[Recorded data]
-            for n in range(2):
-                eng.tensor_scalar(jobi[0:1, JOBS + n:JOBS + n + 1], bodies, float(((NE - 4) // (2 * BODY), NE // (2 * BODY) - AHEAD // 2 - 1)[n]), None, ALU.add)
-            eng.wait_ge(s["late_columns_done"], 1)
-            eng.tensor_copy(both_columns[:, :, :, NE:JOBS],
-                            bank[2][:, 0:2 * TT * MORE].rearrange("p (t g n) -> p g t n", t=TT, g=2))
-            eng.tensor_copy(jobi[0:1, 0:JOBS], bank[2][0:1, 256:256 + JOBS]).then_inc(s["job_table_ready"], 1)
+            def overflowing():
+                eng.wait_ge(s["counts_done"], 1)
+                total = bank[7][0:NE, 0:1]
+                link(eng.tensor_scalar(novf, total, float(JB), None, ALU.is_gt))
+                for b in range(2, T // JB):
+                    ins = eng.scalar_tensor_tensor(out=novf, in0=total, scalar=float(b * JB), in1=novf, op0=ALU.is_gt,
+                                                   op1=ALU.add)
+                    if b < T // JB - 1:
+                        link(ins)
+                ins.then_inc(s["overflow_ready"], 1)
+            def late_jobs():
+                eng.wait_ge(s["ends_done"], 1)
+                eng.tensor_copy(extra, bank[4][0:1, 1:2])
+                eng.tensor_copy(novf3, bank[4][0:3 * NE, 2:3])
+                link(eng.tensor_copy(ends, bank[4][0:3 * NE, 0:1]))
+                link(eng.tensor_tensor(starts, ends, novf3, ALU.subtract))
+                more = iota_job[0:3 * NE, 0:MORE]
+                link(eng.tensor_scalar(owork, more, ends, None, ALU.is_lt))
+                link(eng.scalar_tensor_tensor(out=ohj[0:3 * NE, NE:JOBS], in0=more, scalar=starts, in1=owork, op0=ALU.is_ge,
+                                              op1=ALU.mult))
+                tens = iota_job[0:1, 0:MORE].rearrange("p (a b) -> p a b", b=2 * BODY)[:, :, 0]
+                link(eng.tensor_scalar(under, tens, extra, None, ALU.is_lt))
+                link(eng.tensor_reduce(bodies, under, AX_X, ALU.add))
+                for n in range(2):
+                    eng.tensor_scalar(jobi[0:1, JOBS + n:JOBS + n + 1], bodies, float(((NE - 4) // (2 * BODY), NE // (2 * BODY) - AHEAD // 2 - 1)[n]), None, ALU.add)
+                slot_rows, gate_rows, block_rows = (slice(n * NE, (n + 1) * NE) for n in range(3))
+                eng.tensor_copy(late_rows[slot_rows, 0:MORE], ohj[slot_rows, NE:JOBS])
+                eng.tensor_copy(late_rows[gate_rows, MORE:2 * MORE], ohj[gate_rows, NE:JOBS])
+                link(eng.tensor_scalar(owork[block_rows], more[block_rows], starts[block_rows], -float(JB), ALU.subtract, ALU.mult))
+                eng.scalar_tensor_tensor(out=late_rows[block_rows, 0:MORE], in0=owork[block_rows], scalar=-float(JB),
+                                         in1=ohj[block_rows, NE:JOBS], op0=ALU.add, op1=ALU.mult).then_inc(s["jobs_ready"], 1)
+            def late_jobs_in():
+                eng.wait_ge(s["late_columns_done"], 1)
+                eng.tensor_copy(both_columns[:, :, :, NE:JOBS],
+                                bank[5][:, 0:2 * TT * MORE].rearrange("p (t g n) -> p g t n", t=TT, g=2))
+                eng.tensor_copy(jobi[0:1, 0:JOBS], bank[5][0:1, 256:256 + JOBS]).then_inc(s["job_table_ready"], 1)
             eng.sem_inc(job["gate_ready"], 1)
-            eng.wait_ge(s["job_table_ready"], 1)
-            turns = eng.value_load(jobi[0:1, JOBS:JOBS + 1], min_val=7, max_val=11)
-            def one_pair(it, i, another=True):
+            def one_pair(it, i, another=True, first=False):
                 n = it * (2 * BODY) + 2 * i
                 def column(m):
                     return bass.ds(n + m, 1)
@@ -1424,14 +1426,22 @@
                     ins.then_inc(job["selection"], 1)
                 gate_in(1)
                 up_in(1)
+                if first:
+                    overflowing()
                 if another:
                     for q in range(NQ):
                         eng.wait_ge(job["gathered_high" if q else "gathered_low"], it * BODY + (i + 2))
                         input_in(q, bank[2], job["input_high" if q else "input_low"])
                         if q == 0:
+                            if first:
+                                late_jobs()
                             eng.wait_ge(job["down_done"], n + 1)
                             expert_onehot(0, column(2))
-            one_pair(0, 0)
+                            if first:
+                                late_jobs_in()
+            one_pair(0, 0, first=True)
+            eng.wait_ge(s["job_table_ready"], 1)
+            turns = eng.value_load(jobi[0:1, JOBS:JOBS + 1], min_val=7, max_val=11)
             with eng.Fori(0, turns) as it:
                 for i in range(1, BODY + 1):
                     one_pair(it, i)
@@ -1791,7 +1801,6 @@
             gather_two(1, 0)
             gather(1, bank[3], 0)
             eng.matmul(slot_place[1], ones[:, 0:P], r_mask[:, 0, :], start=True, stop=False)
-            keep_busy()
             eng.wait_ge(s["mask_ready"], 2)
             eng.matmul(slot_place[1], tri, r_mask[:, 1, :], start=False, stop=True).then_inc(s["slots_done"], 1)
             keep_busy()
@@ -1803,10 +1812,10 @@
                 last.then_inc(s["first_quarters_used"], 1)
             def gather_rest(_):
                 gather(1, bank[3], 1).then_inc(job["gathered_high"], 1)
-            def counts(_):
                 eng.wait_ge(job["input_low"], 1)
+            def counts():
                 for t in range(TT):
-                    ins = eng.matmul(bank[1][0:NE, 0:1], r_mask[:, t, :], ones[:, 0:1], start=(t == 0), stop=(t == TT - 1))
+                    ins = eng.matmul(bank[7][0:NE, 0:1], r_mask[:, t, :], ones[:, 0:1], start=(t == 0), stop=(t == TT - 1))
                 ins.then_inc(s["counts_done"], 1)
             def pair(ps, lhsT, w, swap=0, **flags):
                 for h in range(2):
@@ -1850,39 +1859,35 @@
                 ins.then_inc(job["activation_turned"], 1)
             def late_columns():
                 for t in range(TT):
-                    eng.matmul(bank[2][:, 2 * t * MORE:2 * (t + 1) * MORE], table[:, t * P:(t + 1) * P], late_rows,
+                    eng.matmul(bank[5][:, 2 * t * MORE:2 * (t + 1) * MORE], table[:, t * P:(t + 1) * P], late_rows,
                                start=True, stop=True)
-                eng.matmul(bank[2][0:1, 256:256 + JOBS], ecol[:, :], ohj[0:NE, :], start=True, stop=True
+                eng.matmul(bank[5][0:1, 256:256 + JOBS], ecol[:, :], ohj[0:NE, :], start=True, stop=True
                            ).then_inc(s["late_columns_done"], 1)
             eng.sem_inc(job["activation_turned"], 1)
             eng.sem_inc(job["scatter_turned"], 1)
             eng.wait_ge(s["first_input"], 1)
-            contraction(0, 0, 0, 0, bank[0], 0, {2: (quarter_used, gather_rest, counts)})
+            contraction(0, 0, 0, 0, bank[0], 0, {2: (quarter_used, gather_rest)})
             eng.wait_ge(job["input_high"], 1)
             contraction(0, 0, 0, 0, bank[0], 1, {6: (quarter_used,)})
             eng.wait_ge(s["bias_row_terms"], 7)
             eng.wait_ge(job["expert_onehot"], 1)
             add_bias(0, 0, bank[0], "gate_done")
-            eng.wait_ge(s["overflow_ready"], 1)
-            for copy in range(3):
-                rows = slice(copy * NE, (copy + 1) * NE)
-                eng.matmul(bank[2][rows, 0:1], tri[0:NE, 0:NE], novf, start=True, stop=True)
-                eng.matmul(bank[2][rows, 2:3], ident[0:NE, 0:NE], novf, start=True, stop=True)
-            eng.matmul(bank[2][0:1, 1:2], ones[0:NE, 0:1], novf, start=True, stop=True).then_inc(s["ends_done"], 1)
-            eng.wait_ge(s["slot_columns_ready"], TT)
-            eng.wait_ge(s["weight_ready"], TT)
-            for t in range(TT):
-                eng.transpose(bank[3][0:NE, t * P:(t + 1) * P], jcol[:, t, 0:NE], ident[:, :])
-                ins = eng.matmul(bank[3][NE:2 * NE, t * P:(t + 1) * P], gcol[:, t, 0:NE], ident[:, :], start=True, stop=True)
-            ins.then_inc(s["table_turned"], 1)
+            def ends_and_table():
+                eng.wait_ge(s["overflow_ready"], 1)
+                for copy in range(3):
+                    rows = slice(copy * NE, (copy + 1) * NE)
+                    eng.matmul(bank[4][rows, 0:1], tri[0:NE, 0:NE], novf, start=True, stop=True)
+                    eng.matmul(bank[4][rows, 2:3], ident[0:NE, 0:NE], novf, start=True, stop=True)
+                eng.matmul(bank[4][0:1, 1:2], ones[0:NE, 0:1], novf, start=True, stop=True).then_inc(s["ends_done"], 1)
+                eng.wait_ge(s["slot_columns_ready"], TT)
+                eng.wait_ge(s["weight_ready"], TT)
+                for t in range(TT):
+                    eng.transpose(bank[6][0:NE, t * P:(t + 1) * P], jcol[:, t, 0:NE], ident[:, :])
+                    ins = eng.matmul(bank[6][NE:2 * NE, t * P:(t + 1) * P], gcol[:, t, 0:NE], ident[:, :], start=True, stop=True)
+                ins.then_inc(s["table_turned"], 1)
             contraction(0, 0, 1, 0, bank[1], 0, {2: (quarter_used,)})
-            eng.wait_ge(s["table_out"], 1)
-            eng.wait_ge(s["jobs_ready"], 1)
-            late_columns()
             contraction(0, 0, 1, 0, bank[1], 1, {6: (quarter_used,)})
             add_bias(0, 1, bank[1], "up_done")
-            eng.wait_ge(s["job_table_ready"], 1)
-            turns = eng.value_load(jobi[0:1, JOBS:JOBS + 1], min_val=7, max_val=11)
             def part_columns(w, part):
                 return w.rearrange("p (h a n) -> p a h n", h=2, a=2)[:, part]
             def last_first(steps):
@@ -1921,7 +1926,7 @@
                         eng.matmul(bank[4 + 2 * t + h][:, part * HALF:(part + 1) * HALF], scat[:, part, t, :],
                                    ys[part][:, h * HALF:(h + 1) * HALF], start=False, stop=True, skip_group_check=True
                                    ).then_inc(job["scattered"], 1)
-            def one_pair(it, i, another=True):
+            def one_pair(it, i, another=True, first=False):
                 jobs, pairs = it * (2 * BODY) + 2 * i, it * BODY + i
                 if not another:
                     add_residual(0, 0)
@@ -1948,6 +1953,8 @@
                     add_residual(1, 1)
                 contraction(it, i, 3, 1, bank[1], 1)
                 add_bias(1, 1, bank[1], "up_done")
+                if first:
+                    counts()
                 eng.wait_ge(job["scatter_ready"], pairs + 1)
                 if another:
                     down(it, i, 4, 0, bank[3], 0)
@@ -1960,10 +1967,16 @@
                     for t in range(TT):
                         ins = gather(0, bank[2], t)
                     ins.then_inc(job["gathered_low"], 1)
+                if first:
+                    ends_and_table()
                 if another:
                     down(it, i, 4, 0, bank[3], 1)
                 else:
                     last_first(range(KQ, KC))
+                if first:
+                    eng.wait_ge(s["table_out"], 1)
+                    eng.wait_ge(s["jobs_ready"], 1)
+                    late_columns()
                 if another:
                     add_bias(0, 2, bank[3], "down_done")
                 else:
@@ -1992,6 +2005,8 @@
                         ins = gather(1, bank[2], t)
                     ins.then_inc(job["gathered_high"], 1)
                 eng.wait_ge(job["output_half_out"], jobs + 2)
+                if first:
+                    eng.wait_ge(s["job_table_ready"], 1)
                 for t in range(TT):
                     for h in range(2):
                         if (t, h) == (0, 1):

▸ HOW TO COMPLETE THIS TASK
Of the lines above, retype only those from the line containing "total = bank[7][0:NE, 0:1]" through the line containing "eng.scalar_tensor_tensor(out=novf, in0=total, scalar=float(b", including both, exactly.

▸ RESULT OF THE TASK
+                total = bank[7][0:NE, 0:1]
+                link(eng.tensor_scalar(novf, total, float(JB), None, ALU.is_gt))
+                for b in range(2, T // JB):
+                    ins = eng.scalar_tensor_tensor(out=novf, in0=total, scalar=float(b * JB), in1=novf, op0=ALU.is_gt,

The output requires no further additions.